To do
Reproduce the entries shown below only from the line with "10. The later" down to the line with "11. wo loads", keeping both end lines and copying each one exactly.

Records for processing

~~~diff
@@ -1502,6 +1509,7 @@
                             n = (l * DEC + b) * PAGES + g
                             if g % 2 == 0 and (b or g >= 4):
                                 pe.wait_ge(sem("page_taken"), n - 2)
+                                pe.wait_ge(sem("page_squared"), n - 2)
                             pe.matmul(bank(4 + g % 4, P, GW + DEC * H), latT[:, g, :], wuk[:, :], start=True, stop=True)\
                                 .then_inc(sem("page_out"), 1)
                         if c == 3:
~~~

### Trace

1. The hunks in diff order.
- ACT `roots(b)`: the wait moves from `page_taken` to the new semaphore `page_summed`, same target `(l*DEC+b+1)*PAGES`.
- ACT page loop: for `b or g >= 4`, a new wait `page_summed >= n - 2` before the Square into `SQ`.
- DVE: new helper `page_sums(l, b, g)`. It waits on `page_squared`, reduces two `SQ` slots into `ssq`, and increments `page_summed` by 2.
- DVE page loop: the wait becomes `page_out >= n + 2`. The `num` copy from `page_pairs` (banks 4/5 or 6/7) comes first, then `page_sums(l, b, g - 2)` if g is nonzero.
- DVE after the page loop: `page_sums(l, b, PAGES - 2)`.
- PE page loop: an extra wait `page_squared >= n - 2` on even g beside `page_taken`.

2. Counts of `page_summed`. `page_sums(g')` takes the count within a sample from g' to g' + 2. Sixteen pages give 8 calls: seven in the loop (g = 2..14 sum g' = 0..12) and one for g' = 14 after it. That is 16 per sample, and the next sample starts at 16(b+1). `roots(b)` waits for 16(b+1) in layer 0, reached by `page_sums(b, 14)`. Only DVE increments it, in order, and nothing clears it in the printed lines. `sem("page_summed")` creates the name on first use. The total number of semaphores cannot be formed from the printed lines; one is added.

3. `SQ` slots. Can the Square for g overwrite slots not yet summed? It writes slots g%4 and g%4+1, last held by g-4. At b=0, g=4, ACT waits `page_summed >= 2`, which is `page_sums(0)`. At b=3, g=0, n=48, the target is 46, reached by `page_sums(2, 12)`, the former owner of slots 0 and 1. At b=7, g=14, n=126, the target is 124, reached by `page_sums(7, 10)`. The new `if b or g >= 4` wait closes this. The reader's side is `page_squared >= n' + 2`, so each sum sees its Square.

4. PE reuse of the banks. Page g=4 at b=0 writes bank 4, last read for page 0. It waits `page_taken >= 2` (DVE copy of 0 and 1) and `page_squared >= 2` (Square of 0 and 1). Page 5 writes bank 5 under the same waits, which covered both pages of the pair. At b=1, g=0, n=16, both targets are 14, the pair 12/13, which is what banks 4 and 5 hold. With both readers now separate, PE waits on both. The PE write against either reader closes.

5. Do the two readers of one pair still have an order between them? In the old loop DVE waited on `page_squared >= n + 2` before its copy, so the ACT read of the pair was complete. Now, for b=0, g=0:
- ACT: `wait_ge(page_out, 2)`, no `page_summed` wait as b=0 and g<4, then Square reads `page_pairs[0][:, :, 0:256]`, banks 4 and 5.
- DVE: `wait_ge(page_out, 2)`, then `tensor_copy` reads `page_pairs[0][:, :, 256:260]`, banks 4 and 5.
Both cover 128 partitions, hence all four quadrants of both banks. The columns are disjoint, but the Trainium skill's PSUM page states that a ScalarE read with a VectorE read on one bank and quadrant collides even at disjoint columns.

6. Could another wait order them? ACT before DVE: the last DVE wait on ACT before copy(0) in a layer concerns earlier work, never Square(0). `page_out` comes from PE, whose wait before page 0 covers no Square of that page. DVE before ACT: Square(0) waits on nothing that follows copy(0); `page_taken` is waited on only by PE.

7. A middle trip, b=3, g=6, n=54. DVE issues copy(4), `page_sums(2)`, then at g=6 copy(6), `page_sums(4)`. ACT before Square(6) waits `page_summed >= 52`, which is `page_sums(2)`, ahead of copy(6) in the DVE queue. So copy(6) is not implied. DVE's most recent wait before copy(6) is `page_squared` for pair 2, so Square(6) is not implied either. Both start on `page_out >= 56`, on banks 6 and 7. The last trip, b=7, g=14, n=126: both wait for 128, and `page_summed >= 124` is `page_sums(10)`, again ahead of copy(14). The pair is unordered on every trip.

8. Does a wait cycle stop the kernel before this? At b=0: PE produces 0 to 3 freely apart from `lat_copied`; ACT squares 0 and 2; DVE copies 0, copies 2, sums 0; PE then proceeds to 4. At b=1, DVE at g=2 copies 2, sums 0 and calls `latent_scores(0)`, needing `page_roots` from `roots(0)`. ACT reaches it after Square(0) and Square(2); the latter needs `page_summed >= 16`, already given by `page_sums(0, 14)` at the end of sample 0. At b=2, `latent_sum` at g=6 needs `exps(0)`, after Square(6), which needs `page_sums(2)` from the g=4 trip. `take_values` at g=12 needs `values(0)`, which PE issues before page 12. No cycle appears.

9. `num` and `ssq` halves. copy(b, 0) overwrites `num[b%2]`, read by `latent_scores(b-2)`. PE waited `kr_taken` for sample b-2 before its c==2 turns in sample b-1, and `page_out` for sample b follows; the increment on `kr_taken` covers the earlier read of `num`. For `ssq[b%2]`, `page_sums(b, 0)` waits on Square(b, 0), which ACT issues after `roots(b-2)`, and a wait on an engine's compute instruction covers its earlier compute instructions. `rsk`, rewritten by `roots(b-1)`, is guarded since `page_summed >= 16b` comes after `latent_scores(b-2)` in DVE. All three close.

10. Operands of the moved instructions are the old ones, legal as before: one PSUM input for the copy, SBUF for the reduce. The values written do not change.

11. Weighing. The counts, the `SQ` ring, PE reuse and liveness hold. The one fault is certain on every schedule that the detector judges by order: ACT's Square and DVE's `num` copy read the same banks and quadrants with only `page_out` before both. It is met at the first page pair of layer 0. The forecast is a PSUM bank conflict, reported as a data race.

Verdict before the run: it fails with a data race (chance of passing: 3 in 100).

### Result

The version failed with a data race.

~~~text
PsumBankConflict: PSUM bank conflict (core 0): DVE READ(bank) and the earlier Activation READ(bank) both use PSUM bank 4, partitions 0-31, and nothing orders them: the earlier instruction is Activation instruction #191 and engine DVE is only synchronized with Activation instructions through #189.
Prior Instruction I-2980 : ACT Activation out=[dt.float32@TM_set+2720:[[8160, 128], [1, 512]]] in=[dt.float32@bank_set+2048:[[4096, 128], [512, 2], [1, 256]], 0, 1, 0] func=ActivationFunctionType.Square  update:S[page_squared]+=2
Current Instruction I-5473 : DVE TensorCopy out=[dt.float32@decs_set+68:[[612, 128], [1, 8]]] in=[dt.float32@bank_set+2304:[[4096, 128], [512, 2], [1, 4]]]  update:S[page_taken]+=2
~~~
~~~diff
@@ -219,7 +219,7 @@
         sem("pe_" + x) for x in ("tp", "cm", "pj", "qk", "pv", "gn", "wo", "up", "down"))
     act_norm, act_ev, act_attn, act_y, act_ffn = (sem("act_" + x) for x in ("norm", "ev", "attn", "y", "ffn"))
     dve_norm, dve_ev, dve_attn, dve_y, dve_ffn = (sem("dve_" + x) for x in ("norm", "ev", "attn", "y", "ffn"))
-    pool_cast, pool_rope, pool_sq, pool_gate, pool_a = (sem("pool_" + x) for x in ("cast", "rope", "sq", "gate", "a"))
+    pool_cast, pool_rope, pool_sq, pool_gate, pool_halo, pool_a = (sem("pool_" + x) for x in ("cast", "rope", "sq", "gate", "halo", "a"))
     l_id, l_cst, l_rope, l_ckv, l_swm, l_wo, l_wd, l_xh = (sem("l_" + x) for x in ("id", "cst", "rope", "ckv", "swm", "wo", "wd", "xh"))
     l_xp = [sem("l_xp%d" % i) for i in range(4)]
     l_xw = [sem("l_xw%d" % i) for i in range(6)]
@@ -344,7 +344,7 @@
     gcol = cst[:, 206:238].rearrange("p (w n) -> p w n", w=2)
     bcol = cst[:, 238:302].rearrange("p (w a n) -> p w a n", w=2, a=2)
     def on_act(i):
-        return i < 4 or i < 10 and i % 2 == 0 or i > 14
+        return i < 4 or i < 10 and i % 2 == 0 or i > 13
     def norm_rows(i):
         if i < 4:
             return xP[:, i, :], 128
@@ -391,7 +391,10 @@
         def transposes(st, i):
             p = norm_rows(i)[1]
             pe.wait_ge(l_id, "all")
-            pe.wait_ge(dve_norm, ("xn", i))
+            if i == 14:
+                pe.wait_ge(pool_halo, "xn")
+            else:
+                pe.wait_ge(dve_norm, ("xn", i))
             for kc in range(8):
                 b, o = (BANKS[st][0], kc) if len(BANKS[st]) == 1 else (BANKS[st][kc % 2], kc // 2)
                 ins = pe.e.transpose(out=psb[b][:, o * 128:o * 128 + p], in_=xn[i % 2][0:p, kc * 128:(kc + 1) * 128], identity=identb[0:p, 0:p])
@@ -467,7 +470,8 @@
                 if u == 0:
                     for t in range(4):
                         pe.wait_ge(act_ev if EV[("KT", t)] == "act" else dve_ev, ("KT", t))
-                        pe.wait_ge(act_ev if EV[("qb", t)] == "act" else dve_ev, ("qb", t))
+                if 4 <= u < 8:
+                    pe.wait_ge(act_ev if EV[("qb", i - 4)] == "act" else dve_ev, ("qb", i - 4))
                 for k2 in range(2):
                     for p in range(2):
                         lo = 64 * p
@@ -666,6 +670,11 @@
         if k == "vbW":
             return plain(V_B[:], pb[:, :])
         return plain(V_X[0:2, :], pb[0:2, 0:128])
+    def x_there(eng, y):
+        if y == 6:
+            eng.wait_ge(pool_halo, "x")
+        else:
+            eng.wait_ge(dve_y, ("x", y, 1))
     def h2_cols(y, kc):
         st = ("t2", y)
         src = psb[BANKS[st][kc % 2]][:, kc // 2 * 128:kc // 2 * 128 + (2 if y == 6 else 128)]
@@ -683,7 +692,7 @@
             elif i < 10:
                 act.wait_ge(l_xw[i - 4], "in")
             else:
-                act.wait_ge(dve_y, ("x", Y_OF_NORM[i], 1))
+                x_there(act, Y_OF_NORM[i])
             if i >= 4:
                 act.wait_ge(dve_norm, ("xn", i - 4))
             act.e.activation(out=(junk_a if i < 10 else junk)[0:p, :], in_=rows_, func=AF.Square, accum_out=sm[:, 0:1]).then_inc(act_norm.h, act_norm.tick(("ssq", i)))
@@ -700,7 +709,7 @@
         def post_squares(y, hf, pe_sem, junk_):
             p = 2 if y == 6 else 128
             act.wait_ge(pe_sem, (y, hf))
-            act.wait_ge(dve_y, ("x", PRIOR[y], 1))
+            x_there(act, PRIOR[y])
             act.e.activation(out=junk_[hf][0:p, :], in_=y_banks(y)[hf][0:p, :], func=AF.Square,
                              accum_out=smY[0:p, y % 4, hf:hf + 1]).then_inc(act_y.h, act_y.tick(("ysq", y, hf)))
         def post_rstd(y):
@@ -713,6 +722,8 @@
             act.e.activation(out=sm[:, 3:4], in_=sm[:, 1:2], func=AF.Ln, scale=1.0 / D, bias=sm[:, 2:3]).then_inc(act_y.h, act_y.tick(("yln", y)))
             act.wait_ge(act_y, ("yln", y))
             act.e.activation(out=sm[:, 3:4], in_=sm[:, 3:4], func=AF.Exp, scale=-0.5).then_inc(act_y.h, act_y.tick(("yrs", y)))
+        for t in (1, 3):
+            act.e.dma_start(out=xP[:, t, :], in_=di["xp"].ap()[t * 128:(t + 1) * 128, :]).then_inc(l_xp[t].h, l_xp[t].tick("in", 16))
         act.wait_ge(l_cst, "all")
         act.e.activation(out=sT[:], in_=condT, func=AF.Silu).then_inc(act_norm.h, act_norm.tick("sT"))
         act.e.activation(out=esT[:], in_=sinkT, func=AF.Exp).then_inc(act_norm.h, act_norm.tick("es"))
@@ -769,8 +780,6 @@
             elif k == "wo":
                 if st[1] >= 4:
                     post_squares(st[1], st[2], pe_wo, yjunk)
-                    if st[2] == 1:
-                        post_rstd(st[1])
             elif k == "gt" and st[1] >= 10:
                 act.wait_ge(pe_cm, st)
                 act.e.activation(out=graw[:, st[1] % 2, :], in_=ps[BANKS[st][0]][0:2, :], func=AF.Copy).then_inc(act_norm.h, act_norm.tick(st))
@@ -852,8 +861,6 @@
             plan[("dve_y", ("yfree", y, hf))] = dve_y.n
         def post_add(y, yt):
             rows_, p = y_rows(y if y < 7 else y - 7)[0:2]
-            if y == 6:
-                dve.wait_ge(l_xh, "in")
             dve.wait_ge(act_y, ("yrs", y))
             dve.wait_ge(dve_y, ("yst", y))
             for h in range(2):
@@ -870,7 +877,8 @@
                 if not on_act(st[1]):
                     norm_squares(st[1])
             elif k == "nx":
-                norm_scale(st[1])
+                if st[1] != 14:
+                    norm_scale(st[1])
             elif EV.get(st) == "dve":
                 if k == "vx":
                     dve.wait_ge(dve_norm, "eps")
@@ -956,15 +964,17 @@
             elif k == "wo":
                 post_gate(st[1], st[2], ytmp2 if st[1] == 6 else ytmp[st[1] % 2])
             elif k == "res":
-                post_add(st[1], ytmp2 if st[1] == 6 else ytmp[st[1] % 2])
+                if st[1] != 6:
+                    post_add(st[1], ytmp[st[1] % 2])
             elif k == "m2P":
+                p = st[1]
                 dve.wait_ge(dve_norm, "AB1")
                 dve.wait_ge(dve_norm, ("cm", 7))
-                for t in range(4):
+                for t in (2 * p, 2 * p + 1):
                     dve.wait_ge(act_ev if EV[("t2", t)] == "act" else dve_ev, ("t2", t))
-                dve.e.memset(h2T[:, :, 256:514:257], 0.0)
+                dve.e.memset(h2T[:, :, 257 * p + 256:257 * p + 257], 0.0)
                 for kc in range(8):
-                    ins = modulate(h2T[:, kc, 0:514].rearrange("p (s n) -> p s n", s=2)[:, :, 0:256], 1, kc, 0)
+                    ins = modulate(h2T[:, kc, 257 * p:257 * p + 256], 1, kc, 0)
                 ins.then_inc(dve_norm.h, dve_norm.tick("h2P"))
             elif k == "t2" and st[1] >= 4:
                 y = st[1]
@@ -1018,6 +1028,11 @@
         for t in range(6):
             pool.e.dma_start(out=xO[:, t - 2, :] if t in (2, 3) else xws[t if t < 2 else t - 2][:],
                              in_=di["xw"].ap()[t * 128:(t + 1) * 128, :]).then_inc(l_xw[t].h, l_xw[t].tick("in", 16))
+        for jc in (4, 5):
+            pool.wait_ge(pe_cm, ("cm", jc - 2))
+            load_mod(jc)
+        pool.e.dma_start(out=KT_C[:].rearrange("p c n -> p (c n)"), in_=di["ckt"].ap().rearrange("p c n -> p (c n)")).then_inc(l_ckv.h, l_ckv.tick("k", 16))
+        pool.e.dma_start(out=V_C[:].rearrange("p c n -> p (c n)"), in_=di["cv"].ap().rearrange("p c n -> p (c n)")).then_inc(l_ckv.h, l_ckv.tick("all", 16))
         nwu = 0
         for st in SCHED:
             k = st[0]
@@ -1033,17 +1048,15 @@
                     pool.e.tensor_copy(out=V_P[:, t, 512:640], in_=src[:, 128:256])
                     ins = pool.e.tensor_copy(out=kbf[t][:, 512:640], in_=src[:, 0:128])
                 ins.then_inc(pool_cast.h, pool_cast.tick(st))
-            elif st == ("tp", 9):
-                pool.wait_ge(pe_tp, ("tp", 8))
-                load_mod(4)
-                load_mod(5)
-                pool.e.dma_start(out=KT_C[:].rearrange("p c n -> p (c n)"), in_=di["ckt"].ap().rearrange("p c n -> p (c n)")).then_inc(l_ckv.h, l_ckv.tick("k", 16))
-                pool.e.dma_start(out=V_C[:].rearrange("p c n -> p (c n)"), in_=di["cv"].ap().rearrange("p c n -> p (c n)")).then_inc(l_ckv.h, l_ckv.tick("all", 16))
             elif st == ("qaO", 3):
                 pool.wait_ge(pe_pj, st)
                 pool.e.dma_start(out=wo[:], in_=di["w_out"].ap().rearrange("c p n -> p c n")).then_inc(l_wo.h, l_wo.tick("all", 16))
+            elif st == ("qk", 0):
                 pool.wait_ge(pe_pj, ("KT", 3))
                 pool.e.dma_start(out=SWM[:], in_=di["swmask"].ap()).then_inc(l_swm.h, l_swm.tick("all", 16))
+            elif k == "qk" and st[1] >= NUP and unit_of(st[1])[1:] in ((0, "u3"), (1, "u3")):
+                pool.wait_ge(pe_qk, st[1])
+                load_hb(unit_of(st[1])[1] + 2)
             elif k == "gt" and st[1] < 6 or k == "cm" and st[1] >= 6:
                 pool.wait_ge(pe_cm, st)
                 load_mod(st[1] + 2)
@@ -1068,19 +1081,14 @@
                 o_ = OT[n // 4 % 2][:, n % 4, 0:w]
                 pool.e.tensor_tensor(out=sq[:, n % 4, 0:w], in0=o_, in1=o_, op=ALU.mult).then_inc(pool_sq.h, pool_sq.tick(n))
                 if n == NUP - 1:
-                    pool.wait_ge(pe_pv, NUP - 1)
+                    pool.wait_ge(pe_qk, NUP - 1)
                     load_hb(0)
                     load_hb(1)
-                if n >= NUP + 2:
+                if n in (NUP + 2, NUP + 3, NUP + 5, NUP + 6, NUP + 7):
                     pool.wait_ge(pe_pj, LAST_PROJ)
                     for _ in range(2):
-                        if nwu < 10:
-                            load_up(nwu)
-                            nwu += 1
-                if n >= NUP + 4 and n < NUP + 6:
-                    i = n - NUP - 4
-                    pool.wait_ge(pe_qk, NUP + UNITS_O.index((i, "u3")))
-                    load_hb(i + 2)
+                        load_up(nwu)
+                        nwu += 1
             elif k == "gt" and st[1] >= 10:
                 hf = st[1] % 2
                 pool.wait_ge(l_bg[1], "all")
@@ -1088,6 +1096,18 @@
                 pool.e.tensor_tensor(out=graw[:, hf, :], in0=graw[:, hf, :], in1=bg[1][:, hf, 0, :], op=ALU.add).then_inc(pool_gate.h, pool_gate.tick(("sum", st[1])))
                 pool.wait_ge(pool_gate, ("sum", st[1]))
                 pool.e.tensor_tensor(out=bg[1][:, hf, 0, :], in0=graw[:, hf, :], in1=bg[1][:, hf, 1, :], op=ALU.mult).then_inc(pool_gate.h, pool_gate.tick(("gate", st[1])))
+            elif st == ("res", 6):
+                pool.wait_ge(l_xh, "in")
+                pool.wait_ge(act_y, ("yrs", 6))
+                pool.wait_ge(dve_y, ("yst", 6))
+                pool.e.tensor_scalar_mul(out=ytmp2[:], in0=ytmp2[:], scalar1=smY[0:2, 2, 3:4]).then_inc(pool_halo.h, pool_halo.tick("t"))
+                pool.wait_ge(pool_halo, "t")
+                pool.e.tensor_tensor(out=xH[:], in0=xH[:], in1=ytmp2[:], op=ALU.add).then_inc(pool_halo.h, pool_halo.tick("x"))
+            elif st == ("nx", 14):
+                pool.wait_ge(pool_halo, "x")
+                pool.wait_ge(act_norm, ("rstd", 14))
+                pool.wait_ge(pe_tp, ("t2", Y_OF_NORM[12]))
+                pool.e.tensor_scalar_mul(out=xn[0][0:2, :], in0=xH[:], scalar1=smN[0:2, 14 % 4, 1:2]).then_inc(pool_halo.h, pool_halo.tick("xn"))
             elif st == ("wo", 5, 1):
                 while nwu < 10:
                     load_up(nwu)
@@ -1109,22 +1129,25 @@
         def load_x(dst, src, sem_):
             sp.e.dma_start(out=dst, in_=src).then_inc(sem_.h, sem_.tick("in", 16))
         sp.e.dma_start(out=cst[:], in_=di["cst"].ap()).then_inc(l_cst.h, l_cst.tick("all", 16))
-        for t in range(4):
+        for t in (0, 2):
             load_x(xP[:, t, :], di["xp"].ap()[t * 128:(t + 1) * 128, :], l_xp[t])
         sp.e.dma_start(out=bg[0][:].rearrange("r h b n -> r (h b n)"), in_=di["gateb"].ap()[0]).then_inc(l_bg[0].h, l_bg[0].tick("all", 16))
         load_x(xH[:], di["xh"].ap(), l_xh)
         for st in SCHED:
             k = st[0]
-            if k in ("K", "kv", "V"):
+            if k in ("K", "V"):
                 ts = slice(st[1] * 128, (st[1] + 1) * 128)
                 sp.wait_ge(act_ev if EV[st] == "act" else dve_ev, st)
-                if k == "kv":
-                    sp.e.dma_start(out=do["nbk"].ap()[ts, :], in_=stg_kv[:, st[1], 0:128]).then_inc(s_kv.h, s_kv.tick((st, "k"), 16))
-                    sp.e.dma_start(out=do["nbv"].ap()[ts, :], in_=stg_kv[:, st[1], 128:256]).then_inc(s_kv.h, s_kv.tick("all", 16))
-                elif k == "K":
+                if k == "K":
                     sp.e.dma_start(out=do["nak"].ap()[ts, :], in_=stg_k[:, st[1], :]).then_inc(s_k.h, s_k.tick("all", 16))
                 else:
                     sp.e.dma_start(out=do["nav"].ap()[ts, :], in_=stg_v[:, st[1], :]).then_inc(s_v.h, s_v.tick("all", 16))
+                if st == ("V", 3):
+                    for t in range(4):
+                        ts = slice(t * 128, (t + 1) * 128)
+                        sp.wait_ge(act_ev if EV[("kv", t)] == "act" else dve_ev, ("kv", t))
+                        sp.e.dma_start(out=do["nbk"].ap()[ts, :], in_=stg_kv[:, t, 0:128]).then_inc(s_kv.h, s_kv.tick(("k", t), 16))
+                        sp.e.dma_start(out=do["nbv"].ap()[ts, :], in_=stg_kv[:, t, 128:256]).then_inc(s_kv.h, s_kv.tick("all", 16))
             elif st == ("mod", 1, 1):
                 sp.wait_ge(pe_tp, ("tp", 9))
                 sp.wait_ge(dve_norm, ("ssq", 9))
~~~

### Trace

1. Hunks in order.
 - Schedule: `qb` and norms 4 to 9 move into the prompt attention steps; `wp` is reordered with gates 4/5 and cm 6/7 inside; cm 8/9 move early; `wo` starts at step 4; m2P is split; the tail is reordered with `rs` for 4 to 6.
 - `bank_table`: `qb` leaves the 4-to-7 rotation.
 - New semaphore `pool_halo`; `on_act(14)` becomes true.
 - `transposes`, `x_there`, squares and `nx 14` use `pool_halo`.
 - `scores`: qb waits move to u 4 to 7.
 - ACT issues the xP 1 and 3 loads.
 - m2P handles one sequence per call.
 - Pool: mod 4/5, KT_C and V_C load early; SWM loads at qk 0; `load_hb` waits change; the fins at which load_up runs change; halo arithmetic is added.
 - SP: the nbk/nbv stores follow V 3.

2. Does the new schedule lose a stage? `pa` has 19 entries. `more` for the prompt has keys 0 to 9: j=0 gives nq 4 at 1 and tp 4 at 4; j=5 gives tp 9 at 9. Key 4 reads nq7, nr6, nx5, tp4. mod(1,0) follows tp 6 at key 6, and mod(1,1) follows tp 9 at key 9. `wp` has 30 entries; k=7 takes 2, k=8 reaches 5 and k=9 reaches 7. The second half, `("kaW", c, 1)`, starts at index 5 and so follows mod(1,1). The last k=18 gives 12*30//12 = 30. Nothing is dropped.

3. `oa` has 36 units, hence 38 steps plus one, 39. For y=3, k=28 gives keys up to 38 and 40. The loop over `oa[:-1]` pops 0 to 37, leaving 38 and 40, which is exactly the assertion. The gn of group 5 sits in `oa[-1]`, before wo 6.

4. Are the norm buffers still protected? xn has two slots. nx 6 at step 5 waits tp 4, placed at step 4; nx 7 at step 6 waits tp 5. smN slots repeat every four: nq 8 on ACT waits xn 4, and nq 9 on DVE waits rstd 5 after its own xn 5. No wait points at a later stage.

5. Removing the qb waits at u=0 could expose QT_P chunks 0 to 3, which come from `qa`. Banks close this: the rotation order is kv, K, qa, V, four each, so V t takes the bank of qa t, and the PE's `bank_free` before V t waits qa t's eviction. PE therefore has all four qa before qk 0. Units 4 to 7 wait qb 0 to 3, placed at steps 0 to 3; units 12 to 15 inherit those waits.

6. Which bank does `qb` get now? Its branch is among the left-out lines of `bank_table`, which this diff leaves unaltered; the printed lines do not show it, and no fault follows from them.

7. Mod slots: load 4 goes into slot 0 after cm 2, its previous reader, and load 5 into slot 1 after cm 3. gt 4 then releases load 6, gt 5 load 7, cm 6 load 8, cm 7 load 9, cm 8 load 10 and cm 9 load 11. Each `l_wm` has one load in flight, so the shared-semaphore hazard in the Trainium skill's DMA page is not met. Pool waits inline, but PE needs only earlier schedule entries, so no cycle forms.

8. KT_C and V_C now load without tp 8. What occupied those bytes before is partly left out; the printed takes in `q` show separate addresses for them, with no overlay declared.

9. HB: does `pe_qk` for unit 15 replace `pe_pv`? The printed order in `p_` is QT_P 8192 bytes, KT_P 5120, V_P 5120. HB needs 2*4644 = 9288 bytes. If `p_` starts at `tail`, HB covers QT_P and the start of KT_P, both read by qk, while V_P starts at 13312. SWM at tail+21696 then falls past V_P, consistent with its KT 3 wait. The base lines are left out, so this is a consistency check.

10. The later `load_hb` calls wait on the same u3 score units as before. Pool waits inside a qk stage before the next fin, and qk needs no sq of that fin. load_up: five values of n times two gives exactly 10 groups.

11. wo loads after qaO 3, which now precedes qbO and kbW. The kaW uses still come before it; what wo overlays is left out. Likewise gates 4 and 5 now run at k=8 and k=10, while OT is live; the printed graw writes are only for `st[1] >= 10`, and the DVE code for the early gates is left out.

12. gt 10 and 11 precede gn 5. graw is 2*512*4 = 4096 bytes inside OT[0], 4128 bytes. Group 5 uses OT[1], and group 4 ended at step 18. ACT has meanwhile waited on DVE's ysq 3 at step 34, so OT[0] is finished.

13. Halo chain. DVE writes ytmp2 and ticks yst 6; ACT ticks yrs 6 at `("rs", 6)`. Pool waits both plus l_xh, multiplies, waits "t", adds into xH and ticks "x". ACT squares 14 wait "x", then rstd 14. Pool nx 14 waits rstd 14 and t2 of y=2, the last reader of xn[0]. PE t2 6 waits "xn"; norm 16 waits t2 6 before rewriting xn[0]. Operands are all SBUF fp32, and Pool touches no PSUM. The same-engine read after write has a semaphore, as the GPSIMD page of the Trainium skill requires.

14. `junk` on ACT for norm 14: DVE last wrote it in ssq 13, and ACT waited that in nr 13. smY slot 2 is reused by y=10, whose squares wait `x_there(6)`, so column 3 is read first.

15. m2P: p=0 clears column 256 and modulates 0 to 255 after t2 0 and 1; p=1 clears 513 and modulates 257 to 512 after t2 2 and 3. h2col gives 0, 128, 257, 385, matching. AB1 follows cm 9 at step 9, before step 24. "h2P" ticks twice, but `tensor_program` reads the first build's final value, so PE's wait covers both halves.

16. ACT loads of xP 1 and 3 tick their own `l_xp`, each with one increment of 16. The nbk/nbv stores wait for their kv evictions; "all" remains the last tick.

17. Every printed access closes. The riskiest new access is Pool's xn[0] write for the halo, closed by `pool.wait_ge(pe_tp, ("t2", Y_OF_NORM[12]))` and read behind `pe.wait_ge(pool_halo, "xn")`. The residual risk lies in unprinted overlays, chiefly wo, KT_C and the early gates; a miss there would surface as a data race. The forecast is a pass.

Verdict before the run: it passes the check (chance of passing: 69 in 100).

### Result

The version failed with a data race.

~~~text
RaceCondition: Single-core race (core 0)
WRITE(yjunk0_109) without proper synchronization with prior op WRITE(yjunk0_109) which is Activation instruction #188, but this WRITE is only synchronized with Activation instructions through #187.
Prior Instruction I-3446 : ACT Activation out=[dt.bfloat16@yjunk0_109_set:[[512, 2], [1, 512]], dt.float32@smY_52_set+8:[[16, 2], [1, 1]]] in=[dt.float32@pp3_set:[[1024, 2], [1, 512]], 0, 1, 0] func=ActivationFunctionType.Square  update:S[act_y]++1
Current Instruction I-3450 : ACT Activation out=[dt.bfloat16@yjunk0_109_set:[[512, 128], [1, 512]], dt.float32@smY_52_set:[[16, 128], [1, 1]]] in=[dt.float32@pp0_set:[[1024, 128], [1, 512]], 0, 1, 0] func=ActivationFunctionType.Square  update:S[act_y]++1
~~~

Output below
10. The later `load_hb` calls wait on the same u3 score units as before. Pool waits inside a qk stage before the next fin, and qk needs no sq of that fin. load_up: five values of n times two gives exactly 10 groups.

11. wo loads after qaO 3, which now precedes qbO and kbW. The kaW uses still come before it; what wo overlays is left out. Likewise gates 4 and 5 now run at k=8 and k=10, while OT is live; the printed graw writes are only for `st[1] >= 10`, and the DVE code for the early gates is left out.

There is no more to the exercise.